About this task: Whichever lines of the material contain "POOL", copy each of them.

--- START ---

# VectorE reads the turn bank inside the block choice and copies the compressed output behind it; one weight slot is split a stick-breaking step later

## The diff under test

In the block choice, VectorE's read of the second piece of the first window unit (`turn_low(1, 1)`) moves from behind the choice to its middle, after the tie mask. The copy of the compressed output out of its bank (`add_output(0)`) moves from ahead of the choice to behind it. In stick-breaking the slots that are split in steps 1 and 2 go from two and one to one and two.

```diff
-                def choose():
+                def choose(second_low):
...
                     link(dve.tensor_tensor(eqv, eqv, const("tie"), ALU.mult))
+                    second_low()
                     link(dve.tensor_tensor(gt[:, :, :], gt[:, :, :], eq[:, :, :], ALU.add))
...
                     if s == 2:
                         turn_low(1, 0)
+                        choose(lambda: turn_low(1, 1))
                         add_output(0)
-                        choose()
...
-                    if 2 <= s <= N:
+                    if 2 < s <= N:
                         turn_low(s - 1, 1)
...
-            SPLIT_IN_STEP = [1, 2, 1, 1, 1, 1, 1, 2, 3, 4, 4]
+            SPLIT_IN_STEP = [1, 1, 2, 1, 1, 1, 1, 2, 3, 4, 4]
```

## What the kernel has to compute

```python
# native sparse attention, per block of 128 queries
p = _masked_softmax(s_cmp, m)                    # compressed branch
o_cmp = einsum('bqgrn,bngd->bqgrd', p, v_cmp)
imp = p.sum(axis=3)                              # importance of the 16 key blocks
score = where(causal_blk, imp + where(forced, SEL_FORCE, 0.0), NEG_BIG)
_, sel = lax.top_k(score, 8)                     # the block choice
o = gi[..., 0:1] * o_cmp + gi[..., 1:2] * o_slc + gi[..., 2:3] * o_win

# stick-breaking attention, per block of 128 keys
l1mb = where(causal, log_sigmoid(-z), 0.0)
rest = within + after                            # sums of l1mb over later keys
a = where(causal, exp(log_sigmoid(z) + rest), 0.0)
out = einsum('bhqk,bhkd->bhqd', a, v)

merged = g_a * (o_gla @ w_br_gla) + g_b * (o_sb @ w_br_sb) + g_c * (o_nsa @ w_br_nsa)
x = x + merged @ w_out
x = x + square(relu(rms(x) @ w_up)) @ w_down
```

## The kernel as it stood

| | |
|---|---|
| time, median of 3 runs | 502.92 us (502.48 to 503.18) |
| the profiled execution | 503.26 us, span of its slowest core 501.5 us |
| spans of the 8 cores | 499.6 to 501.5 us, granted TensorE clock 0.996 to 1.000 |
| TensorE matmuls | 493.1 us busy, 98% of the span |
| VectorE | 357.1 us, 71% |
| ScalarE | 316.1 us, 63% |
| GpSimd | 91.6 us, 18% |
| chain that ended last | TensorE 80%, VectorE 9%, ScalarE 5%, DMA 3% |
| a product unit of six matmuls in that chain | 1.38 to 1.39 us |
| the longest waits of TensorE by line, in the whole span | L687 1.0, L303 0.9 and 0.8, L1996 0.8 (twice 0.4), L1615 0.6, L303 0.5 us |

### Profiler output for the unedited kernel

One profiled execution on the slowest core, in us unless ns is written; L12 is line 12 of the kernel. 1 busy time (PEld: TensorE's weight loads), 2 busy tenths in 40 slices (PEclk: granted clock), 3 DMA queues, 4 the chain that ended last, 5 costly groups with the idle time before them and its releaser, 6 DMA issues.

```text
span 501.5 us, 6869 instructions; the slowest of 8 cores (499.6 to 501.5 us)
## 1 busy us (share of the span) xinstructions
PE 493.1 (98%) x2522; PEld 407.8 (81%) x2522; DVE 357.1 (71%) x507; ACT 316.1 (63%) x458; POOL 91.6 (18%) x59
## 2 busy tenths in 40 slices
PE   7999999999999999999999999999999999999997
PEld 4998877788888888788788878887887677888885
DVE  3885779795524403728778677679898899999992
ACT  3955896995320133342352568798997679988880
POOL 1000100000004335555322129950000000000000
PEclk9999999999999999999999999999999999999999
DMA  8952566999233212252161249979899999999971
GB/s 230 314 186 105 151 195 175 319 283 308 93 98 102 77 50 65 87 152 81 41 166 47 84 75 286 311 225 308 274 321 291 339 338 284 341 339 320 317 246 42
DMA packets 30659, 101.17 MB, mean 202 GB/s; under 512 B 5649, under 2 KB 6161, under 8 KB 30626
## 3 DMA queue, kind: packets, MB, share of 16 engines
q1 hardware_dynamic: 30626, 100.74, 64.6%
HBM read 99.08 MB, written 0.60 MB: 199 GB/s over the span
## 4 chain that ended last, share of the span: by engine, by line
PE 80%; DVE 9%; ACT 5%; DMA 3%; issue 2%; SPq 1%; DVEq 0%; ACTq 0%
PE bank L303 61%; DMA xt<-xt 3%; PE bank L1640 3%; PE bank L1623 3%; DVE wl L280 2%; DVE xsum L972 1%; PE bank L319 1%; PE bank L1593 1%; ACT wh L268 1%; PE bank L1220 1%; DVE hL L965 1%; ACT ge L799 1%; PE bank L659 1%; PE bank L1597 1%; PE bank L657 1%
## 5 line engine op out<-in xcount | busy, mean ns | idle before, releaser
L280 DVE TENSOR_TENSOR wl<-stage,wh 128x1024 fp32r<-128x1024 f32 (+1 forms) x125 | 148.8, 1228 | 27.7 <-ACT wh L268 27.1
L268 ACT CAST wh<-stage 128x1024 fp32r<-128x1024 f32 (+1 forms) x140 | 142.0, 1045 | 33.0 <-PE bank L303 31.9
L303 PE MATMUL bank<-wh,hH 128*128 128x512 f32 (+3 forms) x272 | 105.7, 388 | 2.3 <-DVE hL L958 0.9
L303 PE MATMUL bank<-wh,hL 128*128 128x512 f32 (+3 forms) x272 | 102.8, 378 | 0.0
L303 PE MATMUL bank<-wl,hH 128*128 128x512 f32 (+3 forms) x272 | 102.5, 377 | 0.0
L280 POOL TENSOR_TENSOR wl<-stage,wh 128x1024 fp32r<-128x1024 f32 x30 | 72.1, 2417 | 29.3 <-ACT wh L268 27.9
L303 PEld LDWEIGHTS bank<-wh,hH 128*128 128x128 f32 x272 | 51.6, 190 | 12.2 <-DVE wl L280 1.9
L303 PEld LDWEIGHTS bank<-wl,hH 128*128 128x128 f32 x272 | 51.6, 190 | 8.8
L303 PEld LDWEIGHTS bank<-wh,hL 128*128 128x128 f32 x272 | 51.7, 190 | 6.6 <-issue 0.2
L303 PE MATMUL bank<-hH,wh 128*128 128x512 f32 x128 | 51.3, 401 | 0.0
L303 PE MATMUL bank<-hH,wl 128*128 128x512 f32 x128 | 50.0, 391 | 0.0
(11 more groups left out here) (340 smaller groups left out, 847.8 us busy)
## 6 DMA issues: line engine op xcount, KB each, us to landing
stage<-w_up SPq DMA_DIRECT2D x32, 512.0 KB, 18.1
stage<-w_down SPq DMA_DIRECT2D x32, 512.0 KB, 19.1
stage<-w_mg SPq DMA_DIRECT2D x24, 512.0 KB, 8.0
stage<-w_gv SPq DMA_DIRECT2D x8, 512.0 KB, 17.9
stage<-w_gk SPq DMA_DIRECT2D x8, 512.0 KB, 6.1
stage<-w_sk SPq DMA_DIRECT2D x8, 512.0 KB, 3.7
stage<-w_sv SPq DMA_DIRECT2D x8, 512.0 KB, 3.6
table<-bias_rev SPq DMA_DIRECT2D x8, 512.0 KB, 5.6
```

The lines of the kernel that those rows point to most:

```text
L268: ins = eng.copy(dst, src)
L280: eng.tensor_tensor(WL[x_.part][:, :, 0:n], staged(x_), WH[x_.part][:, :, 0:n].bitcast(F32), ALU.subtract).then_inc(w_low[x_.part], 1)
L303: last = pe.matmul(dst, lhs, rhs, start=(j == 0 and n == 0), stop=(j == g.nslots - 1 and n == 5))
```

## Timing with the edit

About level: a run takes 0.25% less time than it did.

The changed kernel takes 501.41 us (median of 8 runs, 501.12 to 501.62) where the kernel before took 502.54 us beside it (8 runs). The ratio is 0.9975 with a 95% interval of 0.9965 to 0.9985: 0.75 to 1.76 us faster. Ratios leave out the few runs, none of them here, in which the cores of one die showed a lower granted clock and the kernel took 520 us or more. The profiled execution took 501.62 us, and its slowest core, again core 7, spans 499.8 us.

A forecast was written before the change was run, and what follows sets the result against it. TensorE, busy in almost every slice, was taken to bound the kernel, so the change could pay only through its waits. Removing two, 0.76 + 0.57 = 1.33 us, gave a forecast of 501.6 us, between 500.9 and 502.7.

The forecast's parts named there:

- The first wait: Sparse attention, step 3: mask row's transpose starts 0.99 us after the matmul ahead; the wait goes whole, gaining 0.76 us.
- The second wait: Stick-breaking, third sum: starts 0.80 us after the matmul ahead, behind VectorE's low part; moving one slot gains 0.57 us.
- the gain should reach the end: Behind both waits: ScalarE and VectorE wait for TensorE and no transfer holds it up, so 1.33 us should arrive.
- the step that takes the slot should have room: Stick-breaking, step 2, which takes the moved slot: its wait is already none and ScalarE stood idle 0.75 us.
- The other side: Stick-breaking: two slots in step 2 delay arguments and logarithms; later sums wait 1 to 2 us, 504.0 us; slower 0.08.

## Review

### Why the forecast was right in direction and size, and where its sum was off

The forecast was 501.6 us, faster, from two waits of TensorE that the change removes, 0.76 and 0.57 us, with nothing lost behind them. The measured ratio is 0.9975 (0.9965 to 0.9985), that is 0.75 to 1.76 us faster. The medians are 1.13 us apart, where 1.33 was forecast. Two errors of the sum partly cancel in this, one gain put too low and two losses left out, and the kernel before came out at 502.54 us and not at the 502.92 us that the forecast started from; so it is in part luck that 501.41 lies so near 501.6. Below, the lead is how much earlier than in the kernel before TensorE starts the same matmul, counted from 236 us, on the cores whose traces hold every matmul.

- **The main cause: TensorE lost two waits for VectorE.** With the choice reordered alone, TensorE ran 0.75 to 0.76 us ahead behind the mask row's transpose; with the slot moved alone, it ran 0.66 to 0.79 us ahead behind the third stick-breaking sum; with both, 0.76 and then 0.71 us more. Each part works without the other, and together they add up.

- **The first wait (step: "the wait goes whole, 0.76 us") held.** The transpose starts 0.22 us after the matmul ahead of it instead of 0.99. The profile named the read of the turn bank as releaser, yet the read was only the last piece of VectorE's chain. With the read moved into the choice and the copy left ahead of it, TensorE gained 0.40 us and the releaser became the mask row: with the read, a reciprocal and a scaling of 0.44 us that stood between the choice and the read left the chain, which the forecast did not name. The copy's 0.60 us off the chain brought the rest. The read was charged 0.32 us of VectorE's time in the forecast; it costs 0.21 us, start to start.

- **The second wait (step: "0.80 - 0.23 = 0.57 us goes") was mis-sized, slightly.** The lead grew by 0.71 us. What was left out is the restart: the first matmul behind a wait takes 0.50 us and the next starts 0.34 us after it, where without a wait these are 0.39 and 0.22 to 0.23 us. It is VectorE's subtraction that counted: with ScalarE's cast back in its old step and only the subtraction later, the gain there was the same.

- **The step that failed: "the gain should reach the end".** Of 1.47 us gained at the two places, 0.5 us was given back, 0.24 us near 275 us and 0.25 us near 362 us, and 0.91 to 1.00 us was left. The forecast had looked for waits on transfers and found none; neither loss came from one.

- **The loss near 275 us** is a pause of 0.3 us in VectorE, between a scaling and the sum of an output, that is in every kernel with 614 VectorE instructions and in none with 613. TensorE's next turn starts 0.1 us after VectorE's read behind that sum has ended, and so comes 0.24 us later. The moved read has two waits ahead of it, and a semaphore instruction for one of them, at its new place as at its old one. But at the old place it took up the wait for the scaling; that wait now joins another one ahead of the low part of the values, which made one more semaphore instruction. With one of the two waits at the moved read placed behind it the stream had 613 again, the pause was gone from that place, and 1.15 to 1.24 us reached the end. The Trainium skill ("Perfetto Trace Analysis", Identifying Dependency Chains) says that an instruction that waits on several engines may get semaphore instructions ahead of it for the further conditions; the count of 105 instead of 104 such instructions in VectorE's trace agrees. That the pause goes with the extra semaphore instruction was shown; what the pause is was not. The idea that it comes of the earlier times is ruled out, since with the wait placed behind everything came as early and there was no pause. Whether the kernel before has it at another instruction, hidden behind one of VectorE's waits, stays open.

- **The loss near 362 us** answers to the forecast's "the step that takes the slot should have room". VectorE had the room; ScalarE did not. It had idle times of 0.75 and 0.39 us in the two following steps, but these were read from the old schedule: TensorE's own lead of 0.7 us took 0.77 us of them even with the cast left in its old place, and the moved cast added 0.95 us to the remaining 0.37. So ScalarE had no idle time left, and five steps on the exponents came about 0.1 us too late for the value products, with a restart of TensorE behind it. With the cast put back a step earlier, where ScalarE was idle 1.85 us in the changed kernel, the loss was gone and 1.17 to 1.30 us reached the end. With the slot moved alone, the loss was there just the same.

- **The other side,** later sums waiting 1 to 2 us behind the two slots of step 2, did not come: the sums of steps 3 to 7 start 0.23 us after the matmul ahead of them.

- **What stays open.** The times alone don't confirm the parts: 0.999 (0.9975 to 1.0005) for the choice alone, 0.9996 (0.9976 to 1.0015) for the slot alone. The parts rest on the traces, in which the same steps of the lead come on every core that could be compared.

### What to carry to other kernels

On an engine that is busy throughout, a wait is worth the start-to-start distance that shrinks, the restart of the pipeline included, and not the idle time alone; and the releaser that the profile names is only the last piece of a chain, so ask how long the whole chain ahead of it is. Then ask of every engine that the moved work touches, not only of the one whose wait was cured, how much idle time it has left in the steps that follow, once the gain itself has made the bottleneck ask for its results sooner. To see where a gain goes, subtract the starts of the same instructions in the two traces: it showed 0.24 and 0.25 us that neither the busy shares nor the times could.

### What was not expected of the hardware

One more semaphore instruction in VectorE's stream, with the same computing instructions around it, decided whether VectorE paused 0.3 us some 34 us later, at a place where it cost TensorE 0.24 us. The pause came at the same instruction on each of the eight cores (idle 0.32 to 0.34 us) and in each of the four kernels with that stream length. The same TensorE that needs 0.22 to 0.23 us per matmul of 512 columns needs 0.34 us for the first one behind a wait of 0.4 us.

--- END ---

Answer to this problem:
PE 493.1 (98%) x2522; PEld 407.8 (81%) x2522; DVE 357.1 (71%) x507; ACT 316.1 (63%) x458; POOL 91.6 (18%) x59
POOL 1000100000004335555322129950000000000000
L280 POOL TENSOR_TENSOR wl<-stage,wh 128x1024 fp32r<-128x1024 f32 x30 | 72.1, 2417 | 29.3 <-ACT wh L268 27.9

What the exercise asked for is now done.